(GIVEN RECORDS Opens)

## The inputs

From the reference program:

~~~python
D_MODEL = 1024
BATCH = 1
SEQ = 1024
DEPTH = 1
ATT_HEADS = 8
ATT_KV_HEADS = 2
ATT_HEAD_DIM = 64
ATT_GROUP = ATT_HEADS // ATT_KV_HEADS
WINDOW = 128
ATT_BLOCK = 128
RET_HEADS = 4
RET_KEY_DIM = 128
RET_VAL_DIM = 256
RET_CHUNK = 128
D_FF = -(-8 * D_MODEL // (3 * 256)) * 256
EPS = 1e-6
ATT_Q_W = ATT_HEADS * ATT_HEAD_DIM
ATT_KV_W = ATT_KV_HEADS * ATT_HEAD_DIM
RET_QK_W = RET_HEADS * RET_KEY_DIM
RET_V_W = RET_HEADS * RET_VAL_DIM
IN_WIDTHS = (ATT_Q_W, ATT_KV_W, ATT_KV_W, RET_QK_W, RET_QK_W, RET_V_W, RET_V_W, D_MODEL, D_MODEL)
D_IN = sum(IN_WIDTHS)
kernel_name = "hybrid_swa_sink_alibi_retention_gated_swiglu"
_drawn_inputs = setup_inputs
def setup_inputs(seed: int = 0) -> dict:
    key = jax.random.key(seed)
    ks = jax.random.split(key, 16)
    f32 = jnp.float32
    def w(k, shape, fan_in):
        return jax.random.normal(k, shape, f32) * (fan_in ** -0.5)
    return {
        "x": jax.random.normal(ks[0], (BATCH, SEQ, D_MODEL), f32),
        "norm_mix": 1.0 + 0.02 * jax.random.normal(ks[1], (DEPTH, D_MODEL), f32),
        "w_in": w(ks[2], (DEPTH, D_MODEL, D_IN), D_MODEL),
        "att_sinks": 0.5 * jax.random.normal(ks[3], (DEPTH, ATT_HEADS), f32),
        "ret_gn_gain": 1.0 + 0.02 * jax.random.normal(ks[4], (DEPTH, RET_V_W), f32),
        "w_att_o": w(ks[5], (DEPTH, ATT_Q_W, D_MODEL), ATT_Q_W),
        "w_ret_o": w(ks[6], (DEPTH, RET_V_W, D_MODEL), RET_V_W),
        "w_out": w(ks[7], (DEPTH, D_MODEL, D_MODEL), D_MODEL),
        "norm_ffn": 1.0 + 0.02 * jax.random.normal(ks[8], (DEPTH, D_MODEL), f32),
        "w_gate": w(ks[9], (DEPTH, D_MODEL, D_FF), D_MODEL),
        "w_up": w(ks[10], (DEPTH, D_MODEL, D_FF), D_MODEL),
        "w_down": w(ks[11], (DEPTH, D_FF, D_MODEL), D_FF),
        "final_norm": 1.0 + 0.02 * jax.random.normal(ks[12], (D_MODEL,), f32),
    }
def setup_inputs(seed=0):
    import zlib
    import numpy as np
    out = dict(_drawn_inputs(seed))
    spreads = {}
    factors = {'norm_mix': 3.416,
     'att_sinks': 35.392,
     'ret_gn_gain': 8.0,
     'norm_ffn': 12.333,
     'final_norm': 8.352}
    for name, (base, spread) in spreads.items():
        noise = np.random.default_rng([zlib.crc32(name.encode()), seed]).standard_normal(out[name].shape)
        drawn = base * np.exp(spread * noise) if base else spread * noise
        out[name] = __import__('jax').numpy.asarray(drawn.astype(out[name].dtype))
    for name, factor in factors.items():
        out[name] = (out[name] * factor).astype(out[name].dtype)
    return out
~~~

(GIVEN RECORDS Closes)

■ REQUIRED ACTION
In full and without changes, give the data above once more.

■ ANSWER TO THE PROBLEM
## The inputs

From the reference program:

~~~python
D_MODEL = 1024
BATCH = 1
SEQ = 1024
DEPTH = 1
ATT_HEADS = 8
ATT_KV_HEADS = 2
ATT_HEAD_DIM = 64
ATT_GROUP = ATT_HEADS // ATT_KV_HEADS
WINDOW = 128
ATT_BLOCK = 128
RET_HEADS = 4
RET_KEY_DIM = 128
RET_VAL_DIM = 256
RET_CHUNK = 128
D_FF = -(-8 * D_MODEL // (3 * 256)) * 256
EPS = 1e-6
ATT_Q_W = ATT_HEADS * ATT_HEAD_DIM
ATT_KV_W = ATT_KV_HEADS * ATT_HEAD_DIM
RET_QK_W = RET_HEADS * RET_KEY_DIM
RET_V_W = RET_HEADS * RET_VAL_DIM
IN_WIDTHS = (ATT_Q_W, ATT_KV_W, ATT_KV_W, RET_QK_W, RET_QK_W, RET_V_W, RET_V_W, D_MODEL, D_MODEL)
D_IN = sum(IN_WIDTHS)
kernel_name = "hybrid_swa_sink_alibi_retention_gated_swiglu"
_drawn_inputs = setup_inputs
def setup_inputs(seed: int = 0) -> dict:
    key = jax.random.key(seed)
    ks = jax.random.split(key, 16)
    f32 = jnp.float32
    def w(k, shape, fan_in):
        return jax.random.normal(k, shape, f32) * (fan_in ** -0.5)
    return {
        "x": jax.random.normal(ks[0], (BATCH, SEQ, D_MODEL), f32),
        "norm_mix": 1.0 + 0.02 * jax.random.normal(ks[1], (DEPTH, D_MODEL), f32),
        "w_in": w(ks[2], (DEPTH, D_MODEL, D_IN), D_MODEL),
        "att_sinks": 0.5 * jax.random.normal(ks[3], (DEPTH, ATT_HEADS), f32),
        "ret_gn_gain": 1.0 + 0.02 * jax.random.normal(ks[4], (DEPTH, RET_V_W), f32),
        "w_att_o": w(ks[5], (DEPTH, ATT_Q_W, D_MODEL), ATT_Q_W),
        "w_ret_o": w(ks[6], (DEPTH, RET_V_W, D_MODEL), RET_V_W),
        "w_out": w(ks[7], (DEPTH, D_MODEL, D_MODEL), D_MODEL),
        "norm_ffn": 1.0 + 0.02 * jax.random.normal(ks[8], (DEPTH, D_MODEL), f32),
        "w_gate": w(ks[9], (DEPTH, D_MODEL, D_FF), D_MODEL),
        "w_up": w(ks[10], (DEPTH, D_MODEL, D_FF), D_MODEL),
        "w_down": w(ks[11], (DEPTH, D_FF, D_MODEL), D_FF),
        "final_norm": 1.0 + 0.02 * jax.random.normal(ks[12], (D_MODEL,), f32),
    }
def setup_inputs(seed=0):
    import zlib
    import numpy as np
    out = dict(_drawn_inputs(seed))
    spreads = {}
    factors = {'norm_mix': 3.416,
     'att_sinks': 35.392,
     'ret_gn_gain': 8.0,
     'norm_ffn': 12.333,
     'final_norm': 8.352}
    for name, (base, spread) in spreads.items():
        noise = np.random.default_rng([zlib.crc32(name.encode()), seed]).standard_normal(out[name].shape)
        drawn = base * np.exp(spread * noise) if base else spread * noise
        out[name] = __import__('jax').numpy.asarray(drawn.astype(out[name].dtype))
    for name, factor in factors.items():
        out[name] = (out[name] * factor).astype(out[name].dtype)
    return out
~~~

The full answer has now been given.